Directions
Please return the whole listing word for word.

Data for this exercise
------------------------------
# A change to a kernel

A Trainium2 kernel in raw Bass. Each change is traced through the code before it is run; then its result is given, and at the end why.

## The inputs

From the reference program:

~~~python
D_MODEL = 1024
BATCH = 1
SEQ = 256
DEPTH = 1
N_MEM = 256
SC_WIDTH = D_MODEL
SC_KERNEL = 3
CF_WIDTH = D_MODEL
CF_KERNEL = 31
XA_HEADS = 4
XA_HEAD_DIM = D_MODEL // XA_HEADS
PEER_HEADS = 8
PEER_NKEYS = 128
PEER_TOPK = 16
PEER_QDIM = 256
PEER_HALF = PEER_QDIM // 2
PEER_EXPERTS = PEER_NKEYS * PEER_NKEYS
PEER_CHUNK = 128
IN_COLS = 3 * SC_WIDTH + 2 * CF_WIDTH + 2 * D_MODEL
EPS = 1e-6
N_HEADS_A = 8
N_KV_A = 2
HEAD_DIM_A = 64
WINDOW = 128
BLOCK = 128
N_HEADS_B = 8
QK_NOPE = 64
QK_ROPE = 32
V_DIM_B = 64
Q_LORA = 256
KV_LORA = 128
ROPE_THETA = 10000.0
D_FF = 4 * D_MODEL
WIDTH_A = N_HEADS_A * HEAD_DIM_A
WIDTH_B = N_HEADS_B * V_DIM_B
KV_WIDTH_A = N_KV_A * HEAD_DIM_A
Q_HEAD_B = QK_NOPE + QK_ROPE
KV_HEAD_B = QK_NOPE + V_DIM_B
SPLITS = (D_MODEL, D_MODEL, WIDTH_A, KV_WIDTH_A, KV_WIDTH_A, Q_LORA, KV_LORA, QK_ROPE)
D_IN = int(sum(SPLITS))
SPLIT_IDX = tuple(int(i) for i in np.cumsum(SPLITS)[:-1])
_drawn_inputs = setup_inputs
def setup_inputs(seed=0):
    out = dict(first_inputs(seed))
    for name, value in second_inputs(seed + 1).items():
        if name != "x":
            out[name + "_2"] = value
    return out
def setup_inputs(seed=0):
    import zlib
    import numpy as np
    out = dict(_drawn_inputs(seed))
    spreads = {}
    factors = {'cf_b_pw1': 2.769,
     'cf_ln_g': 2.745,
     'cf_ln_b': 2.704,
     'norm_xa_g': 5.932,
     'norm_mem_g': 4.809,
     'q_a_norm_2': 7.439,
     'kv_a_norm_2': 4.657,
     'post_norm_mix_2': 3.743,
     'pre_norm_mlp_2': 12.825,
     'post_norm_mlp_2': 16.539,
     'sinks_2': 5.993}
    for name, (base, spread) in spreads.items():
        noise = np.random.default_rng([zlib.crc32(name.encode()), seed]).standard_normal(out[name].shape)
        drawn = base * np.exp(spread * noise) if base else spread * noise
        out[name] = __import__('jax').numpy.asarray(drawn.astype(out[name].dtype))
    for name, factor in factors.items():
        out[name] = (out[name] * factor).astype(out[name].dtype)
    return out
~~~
------------------------------
Answer for this exercise
# A change to a kernel

A Trainium2 kernel in raw Bass. Each change is traced through the code before it is run; then its result is given, and at the end why.

## The inputs

From the reference program:

~~~python
D_MODEL = 1024
BATCH = 1
SEQ = 256
DEPTH = 1
N_MEM = 256
SC_WIDTH = D_MODEL
SC_KERNEL = 3
CF_WIDTH = D_MODEL
CF_KERNEL = 31
XA_HEADS = 4
XA_HEAD_DIM = D_MODEL // XA_HEADS
PEER_HEADS = 8
PEER_NKEYS = 128
PEER_TOPK = 16
PEER_QDIM = 256
PEER_HALF = PEER_QDIM // 2
PEER_EXPERTS = PEER_NKEYS * PEER_NKEYS
PEER_CHUNK = 128
IN_COLS = 3 * SC_WIDTH + 2 * CF_WIDTH + 2 * D_MODEL
EPS = 1e-6
N_HEADS_A = 8
N_KV_A = 2
HEAD_DIM_A = 64
WINDOW = 128
BLOCK = 128
N_HEADS_B = 8
QK_NOPE = 64
QK_ROPE = 32
V_DIM_B = 64
Q_LORA = 256
KV_LORA = 128
ROPE_THETA = 10000.0
D_FF = 4 * D_MODEL
WIDTH_A = N_HEADS_A * HEAD_DIM_A
WIDTH_B = N_HEADS_B * V_DIM_B
KV_WIDTH_A = N_KV_A * HEAD_DIM_A
Q_HEAD_B = QK_NOPE + QK_ROPE
KV_HEAD_B = QK_NOPE + V_DIM_B
SPLITS = (D_MODEL, D_MODEL, WIDTH_A, KV_WIDTH_A, KV_WIDTH_A, Q_LORA, KV_LORA, QK_ROPE)
D_IN = int(sum(SPLITS))
SPLIT_IDX = tuple(int(i) for i in np.cumsum(SPLITS)[:-1])
_drawn_inputs = setup_inputs
def setup_inputs(seed=0):
    out = dict(first_inputs(seed))
    for name, value in second_inputs(seed + 1).items():
        if name != "x":
            out[name + "_2"] = value
    return out
def setup_inputs(seed=0):
    import zlib
    import numpy as np
    out = dict(_drawn_inputs(seed))
    spreads = {}
    factors = {'cf_b_pw1': 2.769,
     'cf_ln_g': 2.745,
     'cf_ln_b': 2.704,
     'norm_xa_g': 5.932,
     'norm_mem_g': 4.809,
     'q_a_norm_2': 7.439,
     'kv_a_norm_2': 4.657,
     'post_norm_mix_2': 3.743,
     'pre_norm_mlp_2': 12.825,
     'post_norm_mlp_2': 16.539,
     'sinks_2': 5.993}
    for name, (base, spread) in spreads.items():
        noise = np.random.default_rng([zlib.crc32(name.encode()), seed]).standard_normal(out[name].shape)
        drawn = base * np.exp(spread * noise) if base else spread * noise
        out[name] = __import__('jax').numpy.asarray(drawn.astype(out[name].dtype))
    for name, factor in factors.items():
        out[name] = (out[name] * factor).astype(out[name].dtype)
    return out
~~~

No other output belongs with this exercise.